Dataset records
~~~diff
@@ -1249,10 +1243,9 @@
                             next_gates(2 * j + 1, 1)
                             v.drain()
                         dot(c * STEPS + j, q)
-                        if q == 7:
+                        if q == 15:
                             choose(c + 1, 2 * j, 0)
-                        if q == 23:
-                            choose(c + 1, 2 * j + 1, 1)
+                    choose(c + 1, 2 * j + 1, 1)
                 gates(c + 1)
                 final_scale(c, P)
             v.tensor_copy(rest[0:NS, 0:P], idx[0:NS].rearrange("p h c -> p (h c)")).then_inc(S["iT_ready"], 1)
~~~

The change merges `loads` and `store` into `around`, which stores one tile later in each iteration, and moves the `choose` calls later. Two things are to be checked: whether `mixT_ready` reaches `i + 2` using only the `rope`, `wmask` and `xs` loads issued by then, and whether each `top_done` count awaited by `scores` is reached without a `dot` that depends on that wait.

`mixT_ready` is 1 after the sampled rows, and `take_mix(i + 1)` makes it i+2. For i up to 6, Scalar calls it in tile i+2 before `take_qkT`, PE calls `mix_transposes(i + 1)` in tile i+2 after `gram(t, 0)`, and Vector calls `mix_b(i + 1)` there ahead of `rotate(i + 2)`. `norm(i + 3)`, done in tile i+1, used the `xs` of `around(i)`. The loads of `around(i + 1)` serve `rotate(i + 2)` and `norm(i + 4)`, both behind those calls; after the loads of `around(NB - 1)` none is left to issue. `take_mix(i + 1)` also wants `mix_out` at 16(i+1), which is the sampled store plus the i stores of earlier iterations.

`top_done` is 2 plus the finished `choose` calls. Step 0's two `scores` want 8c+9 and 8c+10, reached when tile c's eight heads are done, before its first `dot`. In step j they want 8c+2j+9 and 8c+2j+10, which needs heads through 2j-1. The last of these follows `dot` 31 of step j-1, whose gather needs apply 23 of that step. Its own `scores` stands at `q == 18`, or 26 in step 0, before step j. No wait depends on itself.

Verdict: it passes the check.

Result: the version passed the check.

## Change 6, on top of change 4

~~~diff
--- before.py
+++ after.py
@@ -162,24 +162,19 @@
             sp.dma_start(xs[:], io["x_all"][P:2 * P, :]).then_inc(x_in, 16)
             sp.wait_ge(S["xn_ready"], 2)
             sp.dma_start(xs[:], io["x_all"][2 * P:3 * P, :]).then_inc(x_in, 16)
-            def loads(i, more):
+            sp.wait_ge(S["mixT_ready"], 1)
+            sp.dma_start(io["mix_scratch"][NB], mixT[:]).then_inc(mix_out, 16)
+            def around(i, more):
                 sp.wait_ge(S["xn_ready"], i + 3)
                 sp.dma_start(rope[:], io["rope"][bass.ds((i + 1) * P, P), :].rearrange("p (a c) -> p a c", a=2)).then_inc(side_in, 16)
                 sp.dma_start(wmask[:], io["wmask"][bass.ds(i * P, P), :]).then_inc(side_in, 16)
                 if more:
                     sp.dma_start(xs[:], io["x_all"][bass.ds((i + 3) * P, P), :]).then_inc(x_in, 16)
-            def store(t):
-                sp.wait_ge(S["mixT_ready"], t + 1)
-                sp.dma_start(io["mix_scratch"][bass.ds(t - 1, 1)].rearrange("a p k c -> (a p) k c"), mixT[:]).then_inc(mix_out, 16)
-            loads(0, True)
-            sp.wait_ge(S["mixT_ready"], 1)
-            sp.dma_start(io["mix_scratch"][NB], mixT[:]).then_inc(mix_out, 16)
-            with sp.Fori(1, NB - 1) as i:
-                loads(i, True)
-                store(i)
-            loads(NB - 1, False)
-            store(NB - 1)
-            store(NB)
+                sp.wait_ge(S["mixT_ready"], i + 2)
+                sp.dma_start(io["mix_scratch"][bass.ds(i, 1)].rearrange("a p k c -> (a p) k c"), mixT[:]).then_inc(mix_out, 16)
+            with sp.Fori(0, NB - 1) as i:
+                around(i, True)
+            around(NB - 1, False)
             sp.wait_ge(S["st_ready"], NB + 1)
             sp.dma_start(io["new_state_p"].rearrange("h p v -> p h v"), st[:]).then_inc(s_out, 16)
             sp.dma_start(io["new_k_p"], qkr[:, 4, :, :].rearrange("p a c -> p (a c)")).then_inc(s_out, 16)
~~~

**WHAT YOU ARE ASKED TO DO**
Each line of the records should be transcribed without change.

**TASK RESPONSE**
~~~diff
@@ -1249,10 +1243,9 @@
                             next_gates(2 * j + 1, 1)
                             v.drain()
                         dot(c * STEPS + j, q)
-                        if q == 7:
+                        if q == 15:
                             choose(c + 1, 2 * j, 0)
-                        if q == 23:
-                            choose(c + 1, 2 * j + 1, 1)
+                    choose(c + 1, 2 * j + 1, 1)
                 gates(c + 1)
                 final_scale(c, P)
             v.tensor_copy(rest[0:NS, 0:P], idx[0:NS].rearrange("p h c -> p (h c)")).then_inc(S["iT_ready"], 1)
~~~

The change merges `loads` and `store` into `around`, which stores one tile later in each iteration, and moves the `choose` calls later. Two things are to be checked: whether `mixT_ready` reaches `i + 2` using only the `rope`, `wmask` and `xs` loads issued by then, and whether each `top_done` count awaited by `scores` is reached without a `dot` that depends on that wait.

`mixT_ready` is 1 after the sampled rows, and `take_mix(i + 1)` makes it i+2. For i up to 6, Scalar calls it in tile i+2 before `take_qkT`, PE calls `mix_transposes(i + 1)` in tile i+2 after `gram(t, 0)`, and Vector calls `mix_b(i + 1)` there ahead of `rotate(i + 2)`. `norm(i + 3)`, done in tile i+1, used the `xs` of `around(i)`. The loads of `around(i + 1)` serve `rotate(i + 2)` and `norm(i + 4)`, both behind those calls; after the loads of `around(NB - 1)` none is left to issue. `take_mix(i + 1)` also wants `mix_out` at 16(i+1), which is the sampled store plus the i stores of earlier iterations.

`top_done` is 2 plus the finished `choose` calls. Step 0's two `scores` want 8c+9 and 8c+10, reached when tile c's eight heads are done, before its first `dot`. In step j they want 8c+2j+9 and 8c+2j+10, which needs heads through 2j-1. The last of these follows `dot` 31 of step j-1, whose gather needs apply 23 of that step. Its own `scores` stands at `q == 18`, or 26 in step 0, before step j. No wait depends on itself.

Verdict: it passes the check.

Result: the version passed the check.

## Change 6, on top of change 4

~~~diff
--- before.py
+++ after.py
@@ -162,24 +162,19 @@
             sp.dma_start(xs[:], io["x_all"][P:2 * P, :]).then_inc(x_in, 16)
             sp.wait_ge(S["xn_ready"], 2)
             sp.dma_start(xs[:], io["x_all"][2 * P:3 * P, :]).then_inc(x_in, 16)
-            def loads(i, more):
+            sp.wait_ge(S["mixT_ready"], 1)
+            sp.dma_start(io["mix_scratch"][NB], mixT[:]).then_inc(mix_out, 16)
+            def around(i, more):
                 sp.wait_ge(S["xn_ready"], i + 3)
                 sp.dma_start(rope[:], io["rope"][bass.ds((i + 1) * P, P), :].rearrange("p (a c) -> p a c", a=2)).then_inc(side_in, 16)
                 sp.dma_start(wmask[:], io["wmask"][bass.ds(i * P, P), :]).then_inc(side_in, 16)
                 if more:
                     sp.dma_start(xs[:], io["x_all"][bass.ds((i + 3) * P, P), :]).then_inc(x_in, 16)
-            def store(t):
-                sp.wait_ge(S["mixT_ready"], t + 1)
-                sp.dma_start(io["mix_scratch"][bass.ds(t - 1, 1)].rearrange("a p k c -> (a p) k c"), mixT[:]).then_inc(mix_out, 16)
-            loads(0, True)
-            sp.wait_ge(S["mixT_ready"], 1)
-            sp.dma_start(io["mix_scratch"][NB], mixT[:]).then_inc(mix_out, 16)
-            with sp.Fori(1, NB - 1) as i:
-                loads(i, True)
-                store(i)
-            loads(NB - 1, False)
-            store(NB - 1)
-            store(NB)
+                sp.wait_ge(S["mixT_ready"], i + 2)
+                sp.dma_start(io["mix_scratch"][bass.ds(i, 1)].rearrange("a p k c -> (a p) k c"), mixT[:]).then_inc(mix_out, 16)
+            with sp.Fori(0, NB - 1) as i:
+                around(i, True)
+            around(NB - 1, False)
             sp.wait_ge(S["st_ready"], NB + 1)
             sp.dma_start(io["new_state_p"].rearrange("h p v -> p h v"), st[:]).then_inc(s_out, 16)
             sp.dma_start(io["new_k_p"], qkr[:, 4, :, :].rearrange("p a c -> p (a c)")).then_inc(s_out, 16)
~~~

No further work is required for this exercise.